TRY IT.
All lines holding the word "runs" in the listing below need to be copied.

· · · · · · ·

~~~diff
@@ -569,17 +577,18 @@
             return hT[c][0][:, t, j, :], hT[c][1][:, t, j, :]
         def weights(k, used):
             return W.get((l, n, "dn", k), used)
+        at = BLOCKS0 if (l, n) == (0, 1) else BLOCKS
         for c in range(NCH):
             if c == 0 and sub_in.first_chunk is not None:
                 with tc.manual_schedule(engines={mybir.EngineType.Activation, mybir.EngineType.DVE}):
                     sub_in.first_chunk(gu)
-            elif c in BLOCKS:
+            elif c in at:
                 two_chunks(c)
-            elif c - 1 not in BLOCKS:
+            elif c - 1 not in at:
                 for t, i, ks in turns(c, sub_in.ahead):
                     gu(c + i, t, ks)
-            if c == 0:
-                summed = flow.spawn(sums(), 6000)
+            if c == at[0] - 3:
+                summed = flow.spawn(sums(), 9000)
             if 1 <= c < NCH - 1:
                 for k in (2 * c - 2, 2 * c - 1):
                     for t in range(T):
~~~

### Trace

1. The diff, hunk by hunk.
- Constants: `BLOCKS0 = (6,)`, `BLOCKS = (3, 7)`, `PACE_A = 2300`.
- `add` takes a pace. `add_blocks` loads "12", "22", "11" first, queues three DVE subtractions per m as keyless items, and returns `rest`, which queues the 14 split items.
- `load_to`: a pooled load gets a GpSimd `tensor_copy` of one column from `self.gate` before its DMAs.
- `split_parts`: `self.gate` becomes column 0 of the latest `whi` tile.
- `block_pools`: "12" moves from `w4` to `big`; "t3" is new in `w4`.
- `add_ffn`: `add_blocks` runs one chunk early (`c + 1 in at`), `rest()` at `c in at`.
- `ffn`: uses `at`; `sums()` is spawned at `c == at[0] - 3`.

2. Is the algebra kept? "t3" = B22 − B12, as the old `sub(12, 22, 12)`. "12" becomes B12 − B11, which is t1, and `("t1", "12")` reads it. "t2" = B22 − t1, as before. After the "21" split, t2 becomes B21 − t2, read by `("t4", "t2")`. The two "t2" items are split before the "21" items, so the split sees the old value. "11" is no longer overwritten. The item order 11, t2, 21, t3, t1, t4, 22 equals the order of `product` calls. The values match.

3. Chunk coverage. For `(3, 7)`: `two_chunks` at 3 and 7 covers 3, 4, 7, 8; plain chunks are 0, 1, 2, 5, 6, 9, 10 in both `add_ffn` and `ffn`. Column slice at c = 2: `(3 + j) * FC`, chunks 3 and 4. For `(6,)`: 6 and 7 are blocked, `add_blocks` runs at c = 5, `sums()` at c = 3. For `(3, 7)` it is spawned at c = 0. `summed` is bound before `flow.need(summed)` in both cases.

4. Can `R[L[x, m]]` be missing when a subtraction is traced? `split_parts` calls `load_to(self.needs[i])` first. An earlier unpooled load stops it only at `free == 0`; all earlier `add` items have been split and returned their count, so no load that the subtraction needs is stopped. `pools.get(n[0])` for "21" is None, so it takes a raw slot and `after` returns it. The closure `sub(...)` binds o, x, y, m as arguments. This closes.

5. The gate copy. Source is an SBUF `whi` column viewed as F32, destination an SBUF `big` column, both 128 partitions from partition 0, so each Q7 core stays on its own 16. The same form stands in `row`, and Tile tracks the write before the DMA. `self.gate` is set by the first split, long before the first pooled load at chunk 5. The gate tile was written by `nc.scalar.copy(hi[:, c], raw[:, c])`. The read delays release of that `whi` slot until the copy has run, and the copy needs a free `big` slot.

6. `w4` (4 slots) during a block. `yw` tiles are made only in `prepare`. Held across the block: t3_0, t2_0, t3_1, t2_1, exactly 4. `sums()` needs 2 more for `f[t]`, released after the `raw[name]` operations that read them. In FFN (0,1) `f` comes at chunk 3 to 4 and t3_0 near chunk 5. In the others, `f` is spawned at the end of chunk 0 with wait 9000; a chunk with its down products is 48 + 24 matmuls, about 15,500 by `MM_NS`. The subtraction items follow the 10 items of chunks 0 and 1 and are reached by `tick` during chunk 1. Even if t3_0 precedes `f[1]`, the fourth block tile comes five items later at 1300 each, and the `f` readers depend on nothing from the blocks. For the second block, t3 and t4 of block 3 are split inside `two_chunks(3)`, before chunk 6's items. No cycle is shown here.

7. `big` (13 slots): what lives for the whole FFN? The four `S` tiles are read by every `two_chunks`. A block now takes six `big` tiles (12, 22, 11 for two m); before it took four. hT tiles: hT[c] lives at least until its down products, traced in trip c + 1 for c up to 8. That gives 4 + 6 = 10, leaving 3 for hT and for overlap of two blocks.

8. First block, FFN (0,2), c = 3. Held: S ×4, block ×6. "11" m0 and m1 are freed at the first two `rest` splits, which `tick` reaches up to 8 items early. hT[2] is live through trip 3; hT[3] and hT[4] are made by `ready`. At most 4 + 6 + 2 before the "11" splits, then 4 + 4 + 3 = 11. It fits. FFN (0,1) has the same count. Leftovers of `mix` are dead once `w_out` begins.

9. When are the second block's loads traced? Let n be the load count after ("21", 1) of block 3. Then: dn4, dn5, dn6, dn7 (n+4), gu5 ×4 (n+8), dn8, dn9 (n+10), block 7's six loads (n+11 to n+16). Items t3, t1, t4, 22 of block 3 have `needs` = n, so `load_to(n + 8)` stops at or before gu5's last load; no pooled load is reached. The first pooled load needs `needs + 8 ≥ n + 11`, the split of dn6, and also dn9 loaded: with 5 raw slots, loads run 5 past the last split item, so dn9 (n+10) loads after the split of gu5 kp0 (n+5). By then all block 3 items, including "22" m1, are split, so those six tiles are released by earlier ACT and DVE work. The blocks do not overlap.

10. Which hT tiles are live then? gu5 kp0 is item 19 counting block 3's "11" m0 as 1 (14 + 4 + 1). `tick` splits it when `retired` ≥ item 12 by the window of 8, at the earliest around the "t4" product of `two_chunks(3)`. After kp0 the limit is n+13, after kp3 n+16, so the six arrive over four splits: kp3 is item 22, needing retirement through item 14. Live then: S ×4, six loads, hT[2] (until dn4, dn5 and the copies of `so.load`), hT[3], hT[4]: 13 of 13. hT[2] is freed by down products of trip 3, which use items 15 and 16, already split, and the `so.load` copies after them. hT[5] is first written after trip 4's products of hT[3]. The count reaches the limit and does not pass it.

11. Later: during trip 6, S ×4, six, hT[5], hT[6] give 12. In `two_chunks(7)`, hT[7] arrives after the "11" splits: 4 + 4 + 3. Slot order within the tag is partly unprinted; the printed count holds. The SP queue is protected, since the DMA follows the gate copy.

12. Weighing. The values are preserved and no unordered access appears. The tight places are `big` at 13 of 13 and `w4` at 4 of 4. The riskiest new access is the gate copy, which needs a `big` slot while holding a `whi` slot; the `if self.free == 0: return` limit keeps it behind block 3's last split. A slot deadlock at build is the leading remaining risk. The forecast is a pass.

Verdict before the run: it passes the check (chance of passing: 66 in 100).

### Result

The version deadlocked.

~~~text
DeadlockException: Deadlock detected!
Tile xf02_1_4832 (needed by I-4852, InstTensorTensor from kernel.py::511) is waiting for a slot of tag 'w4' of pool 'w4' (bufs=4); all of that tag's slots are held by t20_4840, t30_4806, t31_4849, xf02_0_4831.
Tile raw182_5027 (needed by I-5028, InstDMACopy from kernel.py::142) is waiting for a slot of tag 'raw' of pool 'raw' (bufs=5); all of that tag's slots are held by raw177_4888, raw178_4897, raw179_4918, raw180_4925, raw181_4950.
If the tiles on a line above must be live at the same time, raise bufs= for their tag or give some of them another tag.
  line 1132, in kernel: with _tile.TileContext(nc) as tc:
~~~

· · · · · · ·

YOUR RESPONSE.
- `add_ffn`: `add_blocks` runs one chunk early (`c + 1 in at`), `rest()` at `c in at`.
3. Chunk coverage. For `(3, 7)`: `two_chunks` at 3 and 7 covers 3, 4, 7, 8; plain chunks are 0, 1, 2, 5, 6, 9, 10 in both `add_ffn` and `ffn`. Column slice at c = 2: `(3 + j) * FC`, chunks 3 and 4. For `(6,)`: 6 and 7 are blocked, `add_blocks` runs at c = 5, `sums()` at c = 3. For `(3, 7)` it is spawned at c = 0. `summed` is bound before `flow.need(summed)` in both cases.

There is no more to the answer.